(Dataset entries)

+ + + + +

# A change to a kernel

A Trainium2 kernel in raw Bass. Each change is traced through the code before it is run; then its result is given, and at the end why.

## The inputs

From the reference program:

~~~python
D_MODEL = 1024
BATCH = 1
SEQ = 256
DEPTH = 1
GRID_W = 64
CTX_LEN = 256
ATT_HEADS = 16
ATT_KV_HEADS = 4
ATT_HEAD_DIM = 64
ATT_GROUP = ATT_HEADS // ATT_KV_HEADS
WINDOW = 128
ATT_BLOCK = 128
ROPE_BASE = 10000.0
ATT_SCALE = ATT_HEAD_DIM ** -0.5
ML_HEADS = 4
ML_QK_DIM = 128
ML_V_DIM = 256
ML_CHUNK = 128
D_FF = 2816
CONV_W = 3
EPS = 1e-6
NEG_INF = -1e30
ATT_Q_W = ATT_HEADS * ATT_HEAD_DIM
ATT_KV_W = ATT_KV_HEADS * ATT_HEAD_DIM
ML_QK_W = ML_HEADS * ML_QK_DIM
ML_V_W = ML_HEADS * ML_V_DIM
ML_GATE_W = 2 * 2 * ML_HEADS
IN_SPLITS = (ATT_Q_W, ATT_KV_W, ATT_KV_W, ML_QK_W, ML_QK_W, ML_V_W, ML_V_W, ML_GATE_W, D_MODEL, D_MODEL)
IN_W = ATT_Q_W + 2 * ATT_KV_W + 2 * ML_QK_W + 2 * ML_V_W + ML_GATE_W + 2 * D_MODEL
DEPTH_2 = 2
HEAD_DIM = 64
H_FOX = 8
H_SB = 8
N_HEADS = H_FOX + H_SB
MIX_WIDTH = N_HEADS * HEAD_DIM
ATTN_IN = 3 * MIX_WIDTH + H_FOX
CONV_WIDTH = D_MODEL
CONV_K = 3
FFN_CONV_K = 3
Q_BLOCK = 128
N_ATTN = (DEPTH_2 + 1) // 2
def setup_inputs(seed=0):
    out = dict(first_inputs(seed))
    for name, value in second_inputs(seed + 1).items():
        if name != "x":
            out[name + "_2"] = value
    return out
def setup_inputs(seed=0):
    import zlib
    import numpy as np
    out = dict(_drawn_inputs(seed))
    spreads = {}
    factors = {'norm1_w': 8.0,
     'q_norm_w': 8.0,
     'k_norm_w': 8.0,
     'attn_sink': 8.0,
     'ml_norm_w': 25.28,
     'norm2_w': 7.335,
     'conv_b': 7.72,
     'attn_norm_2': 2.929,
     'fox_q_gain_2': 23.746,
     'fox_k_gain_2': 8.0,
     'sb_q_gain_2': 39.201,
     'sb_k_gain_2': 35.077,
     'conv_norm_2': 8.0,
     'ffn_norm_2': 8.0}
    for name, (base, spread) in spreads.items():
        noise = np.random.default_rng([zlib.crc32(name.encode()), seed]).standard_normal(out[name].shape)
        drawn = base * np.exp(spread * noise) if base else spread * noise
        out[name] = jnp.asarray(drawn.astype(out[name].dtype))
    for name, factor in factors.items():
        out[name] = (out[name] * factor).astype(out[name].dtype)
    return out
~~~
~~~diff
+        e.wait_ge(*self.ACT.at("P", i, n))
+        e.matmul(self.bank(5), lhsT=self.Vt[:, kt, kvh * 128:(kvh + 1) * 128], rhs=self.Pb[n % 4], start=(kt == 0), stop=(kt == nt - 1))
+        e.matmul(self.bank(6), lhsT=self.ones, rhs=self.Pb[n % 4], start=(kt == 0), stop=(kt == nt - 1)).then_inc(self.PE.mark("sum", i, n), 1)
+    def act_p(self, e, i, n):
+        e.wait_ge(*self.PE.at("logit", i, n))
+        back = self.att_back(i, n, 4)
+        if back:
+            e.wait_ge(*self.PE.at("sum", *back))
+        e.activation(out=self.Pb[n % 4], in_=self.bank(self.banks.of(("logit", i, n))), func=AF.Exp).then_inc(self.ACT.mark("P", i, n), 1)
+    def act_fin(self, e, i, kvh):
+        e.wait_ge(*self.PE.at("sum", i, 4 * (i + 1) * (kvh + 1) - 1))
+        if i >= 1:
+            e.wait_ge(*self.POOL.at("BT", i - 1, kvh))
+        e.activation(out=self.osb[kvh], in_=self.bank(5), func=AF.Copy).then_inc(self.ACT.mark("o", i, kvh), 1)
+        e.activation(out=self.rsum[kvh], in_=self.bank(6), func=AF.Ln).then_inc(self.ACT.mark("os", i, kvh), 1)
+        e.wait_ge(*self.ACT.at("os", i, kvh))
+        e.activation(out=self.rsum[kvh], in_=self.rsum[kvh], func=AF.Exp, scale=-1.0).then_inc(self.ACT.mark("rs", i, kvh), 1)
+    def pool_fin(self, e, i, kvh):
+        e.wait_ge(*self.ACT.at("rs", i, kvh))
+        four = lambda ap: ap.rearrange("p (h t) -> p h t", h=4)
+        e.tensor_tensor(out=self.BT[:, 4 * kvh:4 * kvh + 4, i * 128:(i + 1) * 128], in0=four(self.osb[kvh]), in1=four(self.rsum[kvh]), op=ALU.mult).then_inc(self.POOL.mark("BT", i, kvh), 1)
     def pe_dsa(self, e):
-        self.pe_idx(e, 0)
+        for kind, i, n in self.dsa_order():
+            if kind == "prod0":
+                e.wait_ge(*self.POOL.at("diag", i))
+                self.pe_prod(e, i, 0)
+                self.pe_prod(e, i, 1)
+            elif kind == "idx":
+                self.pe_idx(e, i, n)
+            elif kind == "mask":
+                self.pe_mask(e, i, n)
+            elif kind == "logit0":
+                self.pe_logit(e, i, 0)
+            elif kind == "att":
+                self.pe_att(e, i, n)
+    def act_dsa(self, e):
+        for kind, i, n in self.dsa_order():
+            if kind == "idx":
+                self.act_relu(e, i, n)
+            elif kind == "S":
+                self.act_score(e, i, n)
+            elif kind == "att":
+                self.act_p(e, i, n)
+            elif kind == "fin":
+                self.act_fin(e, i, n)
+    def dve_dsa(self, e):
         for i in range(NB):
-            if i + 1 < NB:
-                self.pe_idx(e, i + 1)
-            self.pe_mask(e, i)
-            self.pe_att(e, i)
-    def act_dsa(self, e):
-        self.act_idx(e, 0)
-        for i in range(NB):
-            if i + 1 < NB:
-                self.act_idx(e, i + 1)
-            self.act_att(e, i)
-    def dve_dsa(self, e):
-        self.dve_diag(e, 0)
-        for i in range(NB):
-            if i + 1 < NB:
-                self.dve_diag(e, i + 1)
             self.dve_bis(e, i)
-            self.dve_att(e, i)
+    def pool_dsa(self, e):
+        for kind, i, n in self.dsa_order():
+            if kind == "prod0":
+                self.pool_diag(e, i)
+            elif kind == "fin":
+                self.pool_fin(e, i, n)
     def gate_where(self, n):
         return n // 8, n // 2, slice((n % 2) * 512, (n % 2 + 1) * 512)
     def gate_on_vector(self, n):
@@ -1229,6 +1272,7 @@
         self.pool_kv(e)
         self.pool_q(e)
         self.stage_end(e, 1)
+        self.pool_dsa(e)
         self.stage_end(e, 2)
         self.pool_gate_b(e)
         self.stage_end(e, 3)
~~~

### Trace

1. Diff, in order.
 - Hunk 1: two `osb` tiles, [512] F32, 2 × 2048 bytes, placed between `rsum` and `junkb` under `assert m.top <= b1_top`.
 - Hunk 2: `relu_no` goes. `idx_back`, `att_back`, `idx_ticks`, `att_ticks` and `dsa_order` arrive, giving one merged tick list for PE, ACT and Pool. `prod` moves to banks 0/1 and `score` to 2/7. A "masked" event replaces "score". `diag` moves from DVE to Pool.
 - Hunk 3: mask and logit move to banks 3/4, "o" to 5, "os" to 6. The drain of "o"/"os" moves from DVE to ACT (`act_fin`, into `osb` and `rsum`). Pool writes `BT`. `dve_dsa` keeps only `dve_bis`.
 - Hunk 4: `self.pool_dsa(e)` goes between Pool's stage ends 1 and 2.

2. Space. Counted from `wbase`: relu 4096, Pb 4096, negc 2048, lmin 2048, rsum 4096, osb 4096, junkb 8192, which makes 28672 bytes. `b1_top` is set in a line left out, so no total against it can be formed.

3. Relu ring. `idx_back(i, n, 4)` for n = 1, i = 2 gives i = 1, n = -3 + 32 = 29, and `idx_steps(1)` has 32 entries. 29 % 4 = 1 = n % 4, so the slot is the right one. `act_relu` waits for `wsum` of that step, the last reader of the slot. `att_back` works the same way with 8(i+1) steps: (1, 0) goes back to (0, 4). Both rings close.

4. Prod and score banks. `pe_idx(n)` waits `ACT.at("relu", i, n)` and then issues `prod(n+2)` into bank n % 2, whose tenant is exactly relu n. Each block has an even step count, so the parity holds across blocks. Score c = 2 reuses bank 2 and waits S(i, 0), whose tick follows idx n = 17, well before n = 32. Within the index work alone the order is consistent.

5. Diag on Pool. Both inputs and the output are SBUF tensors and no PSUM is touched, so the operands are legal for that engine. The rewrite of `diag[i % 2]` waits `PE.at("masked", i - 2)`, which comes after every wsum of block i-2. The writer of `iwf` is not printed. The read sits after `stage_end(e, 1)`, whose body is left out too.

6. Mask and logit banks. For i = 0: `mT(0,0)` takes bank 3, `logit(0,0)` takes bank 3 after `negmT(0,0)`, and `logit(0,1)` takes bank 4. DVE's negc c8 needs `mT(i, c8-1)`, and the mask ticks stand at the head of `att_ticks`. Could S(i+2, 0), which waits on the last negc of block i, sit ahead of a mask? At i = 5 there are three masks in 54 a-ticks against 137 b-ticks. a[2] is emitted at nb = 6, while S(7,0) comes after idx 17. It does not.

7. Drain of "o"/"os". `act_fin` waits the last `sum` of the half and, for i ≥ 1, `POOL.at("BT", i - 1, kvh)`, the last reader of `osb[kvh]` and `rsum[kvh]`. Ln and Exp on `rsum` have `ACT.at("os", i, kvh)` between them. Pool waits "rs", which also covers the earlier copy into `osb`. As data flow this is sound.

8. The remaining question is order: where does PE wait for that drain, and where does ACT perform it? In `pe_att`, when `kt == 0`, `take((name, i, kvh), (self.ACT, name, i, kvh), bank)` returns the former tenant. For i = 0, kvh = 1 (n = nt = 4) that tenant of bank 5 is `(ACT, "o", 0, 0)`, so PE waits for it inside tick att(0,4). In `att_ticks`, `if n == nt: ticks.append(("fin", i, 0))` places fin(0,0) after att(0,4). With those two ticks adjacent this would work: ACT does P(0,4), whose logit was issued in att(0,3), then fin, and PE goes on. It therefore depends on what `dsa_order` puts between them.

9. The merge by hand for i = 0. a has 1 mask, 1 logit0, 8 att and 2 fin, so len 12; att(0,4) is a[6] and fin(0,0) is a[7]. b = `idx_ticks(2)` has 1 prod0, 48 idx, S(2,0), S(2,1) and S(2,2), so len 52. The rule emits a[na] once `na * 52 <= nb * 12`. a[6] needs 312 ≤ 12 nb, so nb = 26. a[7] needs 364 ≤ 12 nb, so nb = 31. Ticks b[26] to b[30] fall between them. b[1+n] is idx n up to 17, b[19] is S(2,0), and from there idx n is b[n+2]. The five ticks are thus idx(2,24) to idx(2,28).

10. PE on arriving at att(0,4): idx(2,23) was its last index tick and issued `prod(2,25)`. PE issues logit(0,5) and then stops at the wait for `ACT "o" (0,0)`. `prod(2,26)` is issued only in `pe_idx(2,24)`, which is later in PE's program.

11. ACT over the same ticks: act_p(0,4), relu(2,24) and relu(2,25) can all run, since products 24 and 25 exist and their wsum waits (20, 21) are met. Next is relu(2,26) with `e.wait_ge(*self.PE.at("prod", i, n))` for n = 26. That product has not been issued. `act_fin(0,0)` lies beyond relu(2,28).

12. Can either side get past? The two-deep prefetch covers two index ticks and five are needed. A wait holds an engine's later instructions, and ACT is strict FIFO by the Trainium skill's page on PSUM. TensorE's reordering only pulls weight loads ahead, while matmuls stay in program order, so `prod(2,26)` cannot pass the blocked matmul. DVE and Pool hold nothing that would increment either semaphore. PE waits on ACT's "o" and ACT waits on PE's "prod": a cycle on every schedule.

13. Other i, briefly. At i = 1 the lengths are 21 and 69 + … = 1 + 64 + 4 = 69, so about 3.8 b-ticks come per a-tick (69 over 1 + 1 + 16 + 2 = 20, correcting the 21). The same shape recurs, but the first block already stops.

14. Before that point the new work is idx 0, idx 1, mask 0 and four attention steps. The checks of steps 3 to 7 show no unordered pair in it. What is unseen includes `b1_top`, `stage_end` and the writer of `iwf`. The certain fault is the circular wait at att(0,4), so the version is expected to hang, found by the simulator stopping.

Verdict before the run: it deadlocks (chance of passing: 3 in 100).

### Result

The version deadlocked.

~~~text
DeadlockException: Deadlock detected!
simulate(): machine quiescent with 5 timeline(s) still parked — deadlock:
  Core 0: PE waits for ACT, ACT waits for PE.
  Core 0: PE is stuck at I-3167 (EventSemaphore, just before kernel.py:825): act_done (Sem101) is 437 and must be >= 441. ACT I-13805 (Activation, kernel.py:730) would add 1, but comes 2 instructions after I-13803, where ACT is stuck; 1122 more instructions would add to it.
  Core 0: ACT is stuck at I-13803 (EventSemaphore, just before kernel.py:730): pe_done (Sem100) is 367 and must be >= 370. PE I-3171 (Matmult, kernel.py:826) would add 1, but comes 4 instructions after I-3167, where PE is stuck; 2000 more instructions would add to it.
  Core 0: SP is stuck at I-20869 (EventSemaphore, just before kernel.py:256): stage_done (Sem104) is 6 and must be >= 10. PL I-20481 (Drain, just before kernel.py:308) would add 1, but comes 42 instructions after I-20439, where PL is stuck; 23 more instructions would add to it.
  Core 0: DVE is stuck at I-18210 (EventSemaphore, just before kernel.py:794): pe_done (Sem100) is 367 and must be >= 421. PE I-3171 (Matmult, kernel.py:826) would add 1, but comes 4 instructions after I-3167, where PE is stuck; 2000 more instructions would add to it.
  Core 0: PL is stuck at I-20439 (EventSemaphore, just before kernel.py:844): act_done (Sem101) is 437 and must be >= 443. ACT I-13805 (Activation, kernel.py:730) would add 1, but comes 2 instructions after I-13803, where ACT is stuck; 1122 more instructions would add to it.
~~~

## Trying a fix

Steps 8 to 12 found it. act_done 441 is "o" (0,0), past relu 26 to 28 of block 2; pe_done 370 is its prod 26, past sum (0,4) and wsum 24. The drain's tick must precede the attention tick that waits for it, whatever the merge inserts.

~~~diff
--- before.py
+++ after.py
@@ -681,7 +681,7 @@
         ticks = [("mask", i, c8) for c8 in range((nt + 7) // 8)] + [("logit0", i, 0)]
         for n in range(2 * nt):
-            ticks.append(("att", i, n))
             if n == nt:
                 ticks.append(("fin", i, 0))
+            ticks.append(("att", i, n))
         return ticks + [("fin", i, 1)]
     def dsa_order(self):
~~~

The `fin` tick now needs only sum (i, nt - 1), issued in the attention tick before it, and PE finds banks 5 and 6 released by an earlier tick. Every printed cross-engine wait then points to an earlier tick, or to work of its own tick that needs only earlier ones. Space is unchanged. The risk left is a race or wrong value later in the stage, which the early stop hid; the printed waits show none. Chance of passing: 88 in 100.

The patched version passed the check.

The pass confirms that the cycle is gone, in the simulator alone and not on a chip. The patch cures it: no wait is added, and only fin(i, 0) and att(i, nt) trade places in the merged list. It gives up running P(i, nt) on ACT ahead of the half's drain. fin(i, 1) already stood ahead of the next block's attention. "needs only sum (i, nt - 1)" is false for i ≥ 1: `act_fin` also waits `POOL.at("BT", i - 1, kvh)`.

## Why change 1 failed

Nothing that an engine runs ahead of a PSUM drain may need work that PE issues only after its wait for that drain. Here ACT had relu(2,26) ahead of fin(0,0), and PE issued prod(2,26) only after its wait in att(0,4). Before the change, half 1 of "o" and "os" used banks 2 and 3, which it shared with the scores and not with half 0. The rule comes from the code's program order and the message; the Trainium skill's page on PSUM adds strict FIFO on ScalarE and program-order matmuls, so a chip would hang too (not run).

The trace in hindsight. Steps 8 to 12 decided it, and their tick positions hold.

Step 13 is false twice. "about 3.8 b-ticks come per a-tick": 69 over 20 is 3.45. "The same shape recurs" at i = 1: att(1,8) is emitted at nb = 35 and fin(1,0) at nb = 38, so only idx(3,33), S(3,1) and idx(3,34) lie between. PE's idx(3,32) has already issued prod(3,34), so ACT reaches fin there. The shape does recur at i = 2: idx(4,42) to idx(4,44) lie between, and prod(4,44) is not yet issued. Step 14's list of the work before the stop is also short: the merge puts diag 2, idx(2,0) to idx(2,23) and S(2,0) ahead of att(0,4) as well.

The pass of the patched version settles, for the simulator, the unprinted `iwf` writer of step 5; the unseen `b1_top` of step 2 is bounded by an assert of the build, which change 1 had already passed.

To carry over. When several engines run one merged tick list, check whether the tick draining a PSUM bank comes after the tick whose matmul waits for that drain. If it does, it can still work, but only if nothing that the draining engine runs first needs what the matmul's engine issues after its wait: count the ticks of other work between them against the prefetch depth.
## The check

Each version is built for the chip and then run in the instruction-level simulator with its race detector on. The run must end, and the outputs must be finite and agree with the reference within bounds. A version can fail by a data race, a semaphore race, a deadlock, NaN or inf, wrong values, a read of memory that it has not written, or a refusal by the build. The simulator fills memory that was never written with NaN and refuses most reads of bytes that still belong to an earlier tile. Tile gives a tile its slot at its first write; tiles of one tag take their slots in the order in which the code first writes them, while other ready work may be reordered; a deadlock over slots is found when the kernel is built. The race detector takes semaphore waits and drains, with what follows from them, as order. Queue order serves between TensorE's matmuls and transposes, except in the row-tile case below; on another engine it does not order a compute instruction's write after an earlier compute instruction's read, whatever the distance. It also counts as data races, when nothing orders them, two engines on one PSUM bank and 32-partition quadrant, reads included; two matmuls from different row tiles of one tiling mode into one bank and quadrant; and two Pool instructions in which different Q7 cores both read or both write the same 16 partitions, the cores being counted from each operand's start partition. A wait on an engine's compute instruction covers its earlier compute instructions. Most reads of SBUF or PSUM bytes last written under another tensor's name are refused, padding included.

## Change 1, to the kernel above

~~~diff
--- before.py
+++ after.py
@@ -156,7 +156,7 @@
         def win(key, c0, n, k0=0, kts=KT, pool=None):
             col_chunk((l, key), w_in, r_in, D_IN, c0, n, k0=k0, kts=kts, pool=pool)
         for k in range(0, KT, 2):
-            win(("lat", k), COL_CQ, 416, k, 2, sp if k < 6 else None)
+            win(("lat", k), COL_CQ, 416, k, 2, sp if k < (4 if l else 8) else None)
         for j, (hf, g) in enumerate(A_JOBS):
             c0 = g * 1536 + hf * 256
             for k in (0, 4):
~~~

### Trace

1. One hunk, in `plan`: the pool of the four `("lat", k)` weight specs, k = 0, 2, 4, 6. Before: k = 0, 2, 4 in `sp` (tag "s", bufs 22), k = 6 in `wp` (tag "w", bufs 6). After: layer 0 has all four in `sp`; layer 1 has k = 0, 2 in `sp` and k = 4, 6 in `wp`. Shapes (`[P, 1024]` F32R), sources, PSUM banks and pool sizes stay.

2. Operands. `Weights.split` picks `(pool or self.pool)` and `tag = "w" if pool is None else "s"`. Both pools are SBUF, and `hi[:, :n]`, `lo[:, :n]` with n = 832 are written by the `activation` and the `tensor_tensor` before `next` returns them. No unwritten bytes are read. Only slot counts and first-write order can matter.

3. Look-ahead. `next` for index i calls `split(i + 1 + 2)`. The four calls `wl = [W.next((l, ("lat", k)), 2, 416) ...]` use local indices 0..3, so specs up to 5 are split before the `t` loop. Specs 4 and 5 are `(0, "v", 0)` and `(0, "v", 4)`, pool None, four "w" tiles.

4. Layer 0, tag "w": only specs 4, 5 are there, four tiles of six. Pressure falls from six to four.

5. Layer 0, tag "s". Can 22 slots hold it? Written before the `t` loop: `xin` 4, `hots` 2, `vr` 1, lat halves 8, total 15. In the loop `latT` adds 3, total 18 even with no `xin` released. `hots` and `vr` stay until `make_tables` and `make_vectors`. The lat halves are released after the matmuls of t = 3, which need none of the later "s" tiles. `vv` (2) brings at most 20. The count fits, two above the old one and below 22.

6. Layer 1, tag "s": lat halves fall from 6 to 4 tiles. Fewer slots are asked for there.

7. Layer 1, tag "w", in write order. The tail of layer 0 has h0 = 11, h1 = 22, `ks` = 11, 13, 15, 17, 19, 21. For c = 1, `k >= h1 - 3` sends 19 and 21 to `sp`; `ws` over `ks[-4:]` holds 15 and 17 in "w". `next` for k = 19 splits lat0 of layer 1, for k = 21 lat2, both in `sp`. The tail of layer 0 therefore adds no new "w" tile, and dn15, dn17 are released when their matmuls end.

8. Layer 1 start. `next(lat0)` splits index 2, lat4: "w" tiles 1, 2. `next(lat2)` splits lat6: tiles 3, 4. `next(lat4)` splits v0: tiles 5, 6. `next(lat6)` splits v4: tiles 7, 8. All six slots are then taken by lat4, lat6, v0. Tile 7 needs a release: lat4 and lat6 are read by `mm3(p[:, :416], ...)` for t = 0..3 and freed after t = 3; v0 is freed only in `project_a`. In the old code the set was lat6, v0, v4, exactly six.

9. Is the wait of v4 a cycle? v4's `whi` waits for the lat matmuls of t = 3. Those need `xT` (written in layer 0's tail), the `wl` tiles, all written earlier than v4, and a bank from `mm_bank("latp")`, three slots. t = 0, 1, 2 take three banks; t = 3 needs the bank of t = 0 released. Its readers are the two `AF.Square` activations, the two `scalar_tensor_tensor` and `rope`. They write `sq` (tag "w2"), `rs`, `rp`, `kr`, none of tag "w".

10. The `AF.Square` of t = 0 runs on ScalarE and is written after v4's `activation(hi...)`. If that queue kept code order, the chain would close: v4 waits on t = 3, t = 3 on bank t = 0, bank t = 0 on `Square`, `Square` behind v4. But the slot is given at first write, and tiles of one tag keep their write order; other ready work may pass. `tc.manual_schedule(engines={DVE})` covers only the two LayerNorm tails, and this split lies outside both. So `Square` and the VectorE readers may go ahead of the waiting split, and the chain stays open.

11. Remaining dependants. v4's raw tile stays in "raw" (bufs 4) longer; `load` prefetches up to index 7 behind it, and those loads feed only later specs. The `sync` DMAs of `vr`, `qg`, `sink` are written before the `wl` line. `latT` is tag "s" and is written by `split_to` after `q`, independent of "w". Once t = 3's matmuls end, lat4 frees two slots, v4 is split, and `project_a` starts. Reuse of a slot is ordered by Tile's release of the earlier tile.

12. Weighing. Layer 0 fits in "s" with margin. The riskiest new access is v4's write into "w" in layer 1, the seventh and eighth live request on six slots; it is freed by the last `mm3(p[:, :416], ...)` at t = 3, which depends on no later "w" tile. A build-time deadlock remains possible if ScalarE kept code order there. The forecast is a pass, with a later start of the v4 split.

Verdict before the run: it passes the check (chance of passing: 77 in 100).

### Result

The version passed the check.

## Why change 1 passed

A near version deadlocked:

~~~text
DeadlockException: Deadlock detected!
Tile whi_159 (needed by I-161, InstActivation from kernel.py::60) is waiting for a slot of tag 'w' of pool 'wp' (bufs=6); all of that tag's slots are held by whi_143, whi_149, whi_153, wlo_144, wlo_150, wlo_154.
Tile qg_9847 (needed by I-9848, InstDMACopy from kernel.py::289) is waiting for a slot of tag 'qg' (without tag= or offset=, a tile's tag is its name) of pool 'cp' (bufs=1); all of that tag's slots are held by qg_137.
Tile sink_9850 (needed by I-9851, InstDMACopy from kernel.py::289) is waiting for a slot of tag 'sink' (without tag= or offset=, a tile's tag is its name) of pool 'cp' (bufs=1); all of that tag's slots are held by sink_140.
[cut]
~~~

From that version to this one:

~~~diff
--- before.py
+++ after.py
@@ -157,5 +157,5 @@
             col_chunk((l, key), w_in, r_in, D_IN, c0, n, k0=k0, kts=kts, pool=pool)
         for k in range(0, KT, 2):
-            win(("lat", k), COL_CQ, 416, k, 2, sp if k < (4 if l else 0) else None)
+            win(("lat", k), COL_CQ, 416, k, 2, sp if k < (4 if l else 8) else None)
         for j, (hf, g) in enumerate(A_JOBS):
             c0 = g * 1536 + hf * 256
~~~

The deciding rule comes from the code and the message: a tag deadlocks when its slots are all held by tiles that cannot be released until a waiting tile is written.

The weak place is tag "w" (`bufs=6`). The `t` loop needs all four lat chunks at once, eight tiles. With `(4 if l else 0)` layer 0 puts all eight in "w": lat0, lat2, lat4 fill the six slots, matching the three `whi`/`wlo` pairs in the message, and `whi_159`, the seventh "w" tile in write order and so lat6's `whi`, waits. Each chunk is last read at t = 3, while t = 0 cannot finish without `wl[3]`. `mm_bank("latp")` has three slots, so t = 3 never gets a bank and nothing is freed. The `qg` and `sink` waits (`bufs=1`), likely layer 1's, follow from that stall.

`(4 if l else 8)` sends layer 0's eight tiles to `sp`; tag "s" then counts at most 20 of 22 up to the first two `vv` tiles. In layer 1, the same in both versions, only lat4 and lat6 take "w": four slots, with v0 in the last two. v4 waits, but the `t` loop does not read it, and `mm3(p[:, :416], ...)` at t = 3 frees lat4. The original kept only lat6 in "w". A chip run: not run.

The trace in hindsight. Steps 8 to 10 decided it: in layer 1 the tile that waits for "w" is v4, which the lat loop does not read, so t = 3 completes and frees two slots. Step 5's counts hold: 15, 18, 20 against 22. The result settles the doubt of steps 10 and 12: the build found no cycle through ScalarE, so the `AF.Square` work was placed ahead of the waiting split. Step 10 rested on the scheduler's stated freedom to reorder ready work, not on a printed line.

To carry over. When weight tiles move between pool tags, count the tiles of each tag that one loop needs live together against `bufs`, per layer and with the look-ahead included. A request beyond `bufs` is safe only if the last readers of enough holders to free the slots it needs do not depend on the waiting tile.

+ + + + +

*Exercise details*
All lines above with "stops" in them should be returned.

*Output of the exercise*
10. PE on arriving at att(0,4): idx(2,23) was its last index tick and issued `prod(2,25)`. PE issues logit(0,5) and then stops at the wait for `ACT "o" (0,0)`. `prod(2,26)` is issued only in `pe_idx(2,24)`, which is later in PE's program.
13. Other i, briefly. At i = 1 the lengths are 21 and 69 + … = 1 + 64 + 4 = 69, so about 3.8 b-ticks come per a-tick (69 over 1 + 1 + 16 + 2 = 20, correcting the 21). The same shape recurs, but the first block already stops.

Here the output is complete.